►
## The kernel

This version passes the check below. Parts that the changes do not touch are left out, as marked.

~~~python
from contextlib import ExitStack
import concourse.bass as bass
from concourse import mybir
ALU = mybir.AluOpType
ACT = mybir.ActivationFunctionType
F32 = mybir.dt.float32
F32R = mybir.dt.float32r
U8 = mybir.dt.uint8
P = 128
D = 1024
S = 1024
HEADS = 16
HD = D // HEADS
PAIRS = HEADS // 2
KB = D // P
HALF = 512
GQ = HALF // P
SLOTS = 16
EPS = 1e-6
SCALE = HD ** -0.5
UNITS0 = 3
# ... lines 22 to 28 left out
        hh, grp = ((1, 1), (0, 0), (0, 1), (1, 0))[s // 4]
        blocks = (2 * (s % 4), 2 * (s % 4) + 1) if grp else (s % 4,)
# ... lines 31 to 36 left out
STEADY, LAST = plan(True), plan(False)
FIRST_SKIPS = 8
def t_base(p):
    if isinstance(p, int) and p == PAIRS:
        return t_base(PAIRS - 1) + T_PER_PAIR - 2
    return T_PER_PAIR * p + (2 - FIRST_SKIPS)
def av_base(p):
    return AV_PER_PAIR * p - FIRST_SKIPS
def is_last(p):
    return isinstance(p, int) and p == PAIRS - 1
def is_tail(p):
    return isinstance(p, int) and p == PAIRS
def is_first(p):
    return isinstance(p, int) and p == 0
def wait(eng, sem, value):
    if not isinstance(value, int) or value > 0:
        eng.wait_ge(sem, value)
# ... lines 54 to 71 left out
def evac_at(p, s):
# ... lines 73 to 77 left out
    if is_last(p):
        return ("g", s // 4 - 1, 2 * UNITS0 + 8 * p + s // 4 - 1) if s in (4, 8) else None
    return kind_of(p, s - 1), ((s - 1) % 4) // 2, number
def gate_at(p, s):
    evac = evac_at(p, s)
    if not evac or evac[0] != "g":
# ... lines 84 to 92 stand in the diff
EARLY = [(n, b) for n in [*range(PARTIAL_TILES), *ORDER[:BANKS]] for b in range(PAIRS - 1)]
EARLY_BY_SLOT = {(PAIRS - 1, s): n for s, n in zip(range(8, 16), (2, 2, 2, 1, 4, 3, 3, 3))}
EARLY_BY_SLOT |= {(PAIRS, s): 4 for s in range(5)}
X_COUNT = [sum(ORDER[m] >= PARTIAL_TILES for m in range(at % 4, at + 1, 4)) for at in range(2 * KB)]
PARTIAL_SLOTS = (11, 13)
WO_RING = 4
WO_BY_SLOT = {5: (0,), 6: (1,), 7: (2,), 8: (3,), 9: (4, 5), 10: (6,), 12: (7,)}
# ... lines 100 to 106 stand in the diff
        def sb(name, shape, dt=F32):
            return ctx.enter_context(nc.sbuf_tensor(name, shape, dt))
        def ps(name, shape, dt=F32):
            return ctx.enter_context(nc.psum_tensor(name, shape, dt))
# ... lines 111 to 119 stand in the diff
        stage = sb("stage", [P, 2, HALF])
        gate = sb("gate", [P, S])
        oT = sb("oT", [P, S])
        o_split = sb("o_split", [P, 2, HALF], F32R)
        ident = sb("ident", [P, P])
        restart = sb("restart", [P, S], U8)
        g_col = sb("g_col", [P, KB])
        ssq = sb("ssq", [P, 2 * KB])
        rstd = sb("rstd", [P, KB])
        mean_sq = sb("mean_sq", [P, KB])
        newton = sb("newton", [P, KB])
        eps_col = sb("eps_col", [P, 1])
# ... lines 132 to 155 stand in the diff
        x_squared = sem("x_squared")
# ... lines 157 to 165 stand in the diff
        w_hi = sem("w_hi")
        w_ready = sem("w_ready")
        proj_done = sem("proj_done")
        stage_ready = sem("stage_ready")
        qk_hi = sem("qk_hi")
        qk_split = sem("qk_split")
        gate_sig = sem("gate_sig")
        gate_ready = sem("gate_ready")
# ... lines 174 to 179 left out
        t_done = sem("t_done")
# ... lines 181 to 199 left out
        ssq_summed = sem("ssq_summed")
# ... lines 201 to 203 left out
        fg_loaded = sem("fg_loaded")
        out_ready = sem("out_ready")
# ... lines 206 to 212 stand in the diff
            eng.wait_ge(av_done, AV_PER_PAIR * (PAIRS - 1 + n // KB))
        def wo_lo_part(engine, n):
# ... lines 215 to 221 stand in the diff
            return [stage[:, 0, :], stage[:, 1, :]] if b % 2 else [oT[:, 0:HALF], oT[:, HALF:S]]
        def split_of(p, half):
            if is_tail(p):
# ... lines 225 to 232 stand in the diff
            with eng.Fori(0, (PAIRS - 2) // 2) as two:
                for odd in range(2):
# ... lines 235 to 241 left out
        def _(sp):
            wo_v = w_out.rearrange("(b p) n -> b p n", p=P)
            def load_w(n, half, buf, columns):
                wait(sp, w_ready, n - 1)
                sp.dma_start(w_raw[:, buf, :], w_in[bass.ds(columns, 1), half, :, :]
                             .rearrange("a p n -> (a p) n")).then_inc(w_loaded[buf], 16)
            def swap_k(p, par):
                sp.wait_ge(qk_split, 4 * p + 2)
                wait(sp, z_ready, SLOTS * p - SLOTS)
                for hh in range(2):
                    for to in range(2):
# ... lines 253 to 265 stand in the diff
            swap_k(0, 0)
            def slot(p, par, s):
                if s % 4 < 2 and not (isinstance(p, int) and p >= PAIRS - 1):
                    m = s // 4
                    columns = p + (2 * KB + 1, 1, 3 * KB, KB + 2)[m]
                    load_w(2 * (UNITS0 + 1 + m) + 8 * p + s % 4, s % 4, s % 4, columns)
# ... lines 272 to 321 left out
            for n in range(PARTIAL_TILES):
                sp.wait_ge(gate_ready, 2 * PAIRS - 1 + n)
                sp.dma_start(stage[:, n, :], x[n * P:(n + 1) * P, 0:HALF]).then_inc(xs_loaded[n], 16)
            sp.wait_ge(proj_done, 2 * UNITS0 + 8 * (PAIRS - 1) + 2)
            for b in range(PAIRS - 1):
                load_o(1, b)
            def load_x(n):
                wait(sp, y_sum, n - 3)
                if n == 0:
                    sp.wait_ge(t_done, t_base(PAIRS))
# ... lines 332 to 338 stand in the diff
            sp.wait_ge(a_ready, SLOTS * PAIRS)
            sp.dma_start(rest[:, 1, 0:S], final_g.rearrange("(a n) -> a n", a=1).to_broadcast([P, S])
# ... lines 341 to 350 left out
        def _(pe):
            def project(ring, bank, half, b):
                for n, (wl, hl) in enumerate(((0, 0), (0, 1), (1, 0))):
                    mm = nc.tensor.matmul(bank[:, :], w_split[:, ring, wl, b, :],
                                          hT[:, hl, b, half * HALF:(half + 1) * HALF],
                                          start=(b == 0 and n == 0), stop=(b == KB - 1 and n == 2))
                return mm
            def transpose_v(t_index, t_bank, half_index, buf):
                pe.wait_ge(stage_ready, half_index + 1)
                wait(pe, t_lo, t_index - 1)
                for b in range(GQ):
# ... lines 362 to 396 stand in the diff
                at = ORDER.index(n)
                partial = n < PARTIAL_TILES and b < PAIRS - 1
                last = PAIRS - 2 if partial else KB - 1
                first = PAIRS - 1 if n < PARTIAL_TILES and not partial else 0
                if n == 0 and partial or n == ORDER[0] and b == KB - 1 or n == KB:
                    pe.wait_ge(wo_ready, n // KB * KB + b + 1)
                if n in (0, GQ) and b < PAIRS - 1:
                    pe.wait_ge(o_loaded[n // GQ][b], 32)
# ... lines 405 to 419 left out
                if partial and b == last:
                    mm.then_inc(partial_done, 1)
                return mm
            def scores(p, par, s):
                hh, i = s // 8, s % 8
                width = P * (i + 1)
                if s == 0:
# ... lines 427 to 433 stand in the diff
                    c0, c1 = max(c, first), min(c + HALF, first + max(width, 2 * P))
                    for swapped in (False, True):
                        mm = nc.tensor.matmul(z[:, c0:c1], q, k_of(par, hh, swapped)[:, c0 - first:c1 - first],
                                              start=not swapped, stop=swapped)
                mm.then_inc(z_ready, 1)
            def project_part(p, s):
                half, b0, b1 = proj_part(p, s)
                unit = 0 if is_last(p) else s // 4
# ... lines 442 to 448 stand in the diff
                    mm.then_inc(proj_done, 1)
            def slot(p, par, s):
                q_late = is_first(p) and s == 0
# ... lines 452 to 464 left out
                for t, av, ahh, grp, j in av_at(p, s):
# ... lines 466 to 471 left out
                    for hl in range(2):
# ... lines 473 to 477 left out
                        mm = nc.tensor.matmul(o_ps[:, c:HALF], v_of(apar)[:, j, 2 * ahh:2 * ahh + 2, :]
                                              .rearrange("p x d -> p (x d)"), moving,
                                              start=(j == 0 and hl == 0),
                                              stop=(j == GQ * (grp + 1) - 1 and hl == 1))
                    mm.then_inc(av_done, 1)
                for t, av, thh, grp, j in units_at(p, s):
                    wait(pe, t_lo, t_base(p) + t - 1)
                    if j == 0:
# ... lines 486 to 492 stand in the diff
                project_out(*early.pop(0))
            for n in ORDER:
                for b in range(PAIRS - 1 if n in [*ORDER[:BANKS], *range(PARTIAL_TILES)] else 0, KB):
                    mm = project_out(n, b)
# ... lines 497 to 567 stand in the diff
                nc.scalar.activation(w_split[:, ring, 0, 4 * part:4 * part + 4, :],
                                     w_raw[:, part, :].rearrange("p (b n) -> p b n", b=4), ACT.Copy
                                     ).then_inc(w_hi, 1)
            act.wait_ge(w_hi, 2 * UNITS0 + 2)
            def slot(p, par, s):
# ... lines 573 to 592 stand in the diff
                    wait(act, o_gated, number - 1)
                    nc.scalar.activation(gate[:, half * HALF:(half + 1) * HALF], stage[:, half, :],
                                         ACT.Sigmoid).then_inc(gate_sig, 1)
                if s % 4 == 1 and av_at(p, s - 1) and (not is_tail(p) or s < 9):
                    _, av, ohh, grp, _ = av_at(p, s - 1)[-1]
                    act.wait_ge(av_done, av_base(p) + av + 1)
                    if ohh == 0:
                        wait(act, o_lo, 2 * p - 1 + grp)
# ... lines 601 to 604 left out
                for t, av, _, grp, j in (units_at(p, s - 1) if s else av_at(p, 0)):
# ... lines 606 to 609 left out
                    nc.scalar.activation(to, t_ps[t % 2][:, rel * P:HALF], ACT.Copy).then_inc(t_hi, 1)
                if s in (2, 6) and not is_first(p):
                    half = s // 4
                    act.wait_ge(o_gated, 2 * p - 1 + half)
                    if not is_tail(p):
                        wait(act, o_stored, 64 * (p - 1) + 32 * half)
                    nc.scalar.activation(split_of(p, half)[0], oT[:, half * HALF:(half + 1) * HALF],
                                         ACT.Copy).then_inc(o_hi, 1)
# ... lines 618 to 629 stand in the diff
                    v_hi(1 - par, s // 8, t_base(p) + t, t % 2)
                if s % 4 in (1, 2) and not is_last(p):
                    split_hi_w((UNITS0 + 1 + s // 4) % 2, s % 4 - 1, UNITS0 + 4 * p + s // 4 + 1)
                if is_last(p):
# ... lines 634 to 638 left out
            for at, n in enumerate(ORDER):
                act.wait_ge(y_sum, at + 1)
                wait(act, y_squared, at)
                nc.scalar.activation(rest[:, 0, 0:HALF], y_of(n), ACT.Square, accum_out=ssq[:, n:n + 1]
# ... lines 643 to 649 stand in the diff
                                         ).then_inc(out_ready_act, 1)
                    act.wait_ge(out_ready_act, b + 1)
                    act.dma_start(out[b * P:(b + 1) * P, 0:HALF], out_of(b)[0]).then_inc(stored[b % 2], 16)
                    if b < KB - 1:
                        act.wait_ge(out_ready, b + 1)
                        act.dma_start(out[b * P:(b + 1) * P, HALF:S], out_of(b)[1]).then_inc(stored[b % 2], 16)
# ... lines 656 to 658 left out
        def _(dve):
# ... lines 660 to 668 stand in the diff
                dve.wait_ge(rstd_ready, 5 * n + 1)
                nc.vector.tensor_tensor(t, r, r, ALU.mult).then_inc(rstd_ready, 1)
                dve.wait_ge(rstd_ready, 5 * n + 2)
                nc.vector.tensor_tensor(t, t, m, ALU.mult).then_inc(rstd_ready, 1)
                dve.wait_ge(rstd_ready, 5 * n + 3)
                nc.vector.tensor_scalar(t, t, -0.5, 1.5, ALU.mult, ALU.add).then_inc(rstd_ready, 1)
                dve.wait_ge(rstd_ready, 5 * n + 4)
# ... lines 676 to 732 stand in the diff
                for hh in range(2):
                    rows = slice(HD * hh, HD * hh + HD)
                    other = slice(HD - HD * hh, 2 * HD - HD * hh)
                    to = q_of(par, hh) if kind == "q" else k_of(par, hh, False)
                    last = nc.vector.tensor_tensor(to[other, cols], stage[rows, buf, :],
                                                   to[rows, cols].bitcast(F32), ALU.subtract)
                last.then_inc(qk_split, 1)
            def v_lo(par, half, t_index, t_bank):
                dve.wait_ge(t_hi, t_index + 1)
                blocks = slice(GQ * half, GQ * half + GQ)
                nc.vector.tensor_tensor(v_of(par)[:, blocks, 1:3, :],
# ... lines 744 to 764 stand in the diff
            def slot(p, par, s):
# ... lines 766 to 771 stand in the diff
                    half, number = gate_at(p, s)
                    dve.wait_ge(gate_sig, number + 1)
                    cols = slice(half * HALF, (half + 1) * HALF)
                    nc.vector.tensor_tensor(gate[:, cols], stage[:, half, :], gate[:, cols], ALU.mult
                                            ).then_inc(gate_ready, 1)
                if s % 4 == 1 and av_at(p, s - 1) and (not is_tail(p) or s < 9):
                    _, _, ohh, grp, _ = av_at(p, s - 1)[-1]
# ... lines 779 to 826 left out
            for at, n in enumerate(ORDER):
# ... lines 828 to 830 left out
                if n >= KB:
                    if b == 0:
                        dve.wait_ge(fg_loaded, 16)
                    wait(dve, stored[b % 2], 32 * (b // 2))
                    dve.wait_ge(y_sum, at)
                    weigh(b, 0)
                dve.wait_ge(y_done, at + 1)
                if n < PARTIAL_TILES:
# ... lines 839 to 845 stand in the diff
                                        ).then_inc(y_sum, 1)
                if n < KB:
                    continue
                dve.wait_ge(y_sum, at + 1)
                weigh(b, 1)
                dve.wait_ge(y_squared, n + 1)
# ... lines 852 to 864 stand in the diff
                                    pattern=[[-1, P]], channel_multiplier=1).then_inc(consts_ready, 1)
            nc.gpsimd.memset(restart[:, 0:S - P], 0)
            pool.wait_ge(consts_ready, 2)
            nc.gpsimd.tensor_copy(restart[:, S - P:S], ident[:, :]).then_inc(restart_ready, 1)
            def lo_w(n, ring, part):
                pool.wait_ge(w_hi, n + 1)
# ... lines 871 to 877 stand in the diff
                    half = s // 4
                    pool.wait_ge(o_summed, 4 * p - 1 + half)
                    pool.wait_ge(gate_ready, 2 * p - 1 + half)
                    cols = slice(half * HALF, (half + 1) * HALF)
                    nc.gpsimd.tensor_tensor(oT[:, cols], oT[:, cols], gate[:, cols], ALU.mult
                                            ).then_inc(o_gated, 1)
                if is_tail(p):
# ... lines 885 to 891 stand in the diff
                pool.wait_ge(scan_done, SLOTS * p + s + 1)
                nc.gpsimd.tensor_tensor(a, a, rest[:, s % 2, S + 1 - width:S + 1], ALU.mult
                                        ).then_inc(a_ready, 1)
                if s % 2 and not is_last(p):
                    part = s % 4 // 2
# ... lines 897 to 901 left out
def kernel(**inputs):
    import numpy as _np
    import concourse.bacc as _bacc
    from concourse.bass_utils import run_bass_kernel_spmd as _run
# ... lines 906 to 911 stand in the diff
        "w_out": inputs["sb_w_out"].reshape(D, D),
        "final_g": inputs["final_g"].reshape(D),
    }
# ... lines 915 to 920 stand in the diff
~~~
◄
Copy only the entries from the first line to the line with "ACT = mybir.ActivationFunctionType", each exactly as it appears.

▸ **RESULT OF THIS TASK**:
## The kernel

This version passes the check below. Parts that the changes do not touch are left out, as marked.

~~~python
from contextlib import ExitStack
import concourse.bass as bass
from concourse import mybir
ALU = mybir.AluOpType
ACT = mybir.ActivationFunctionType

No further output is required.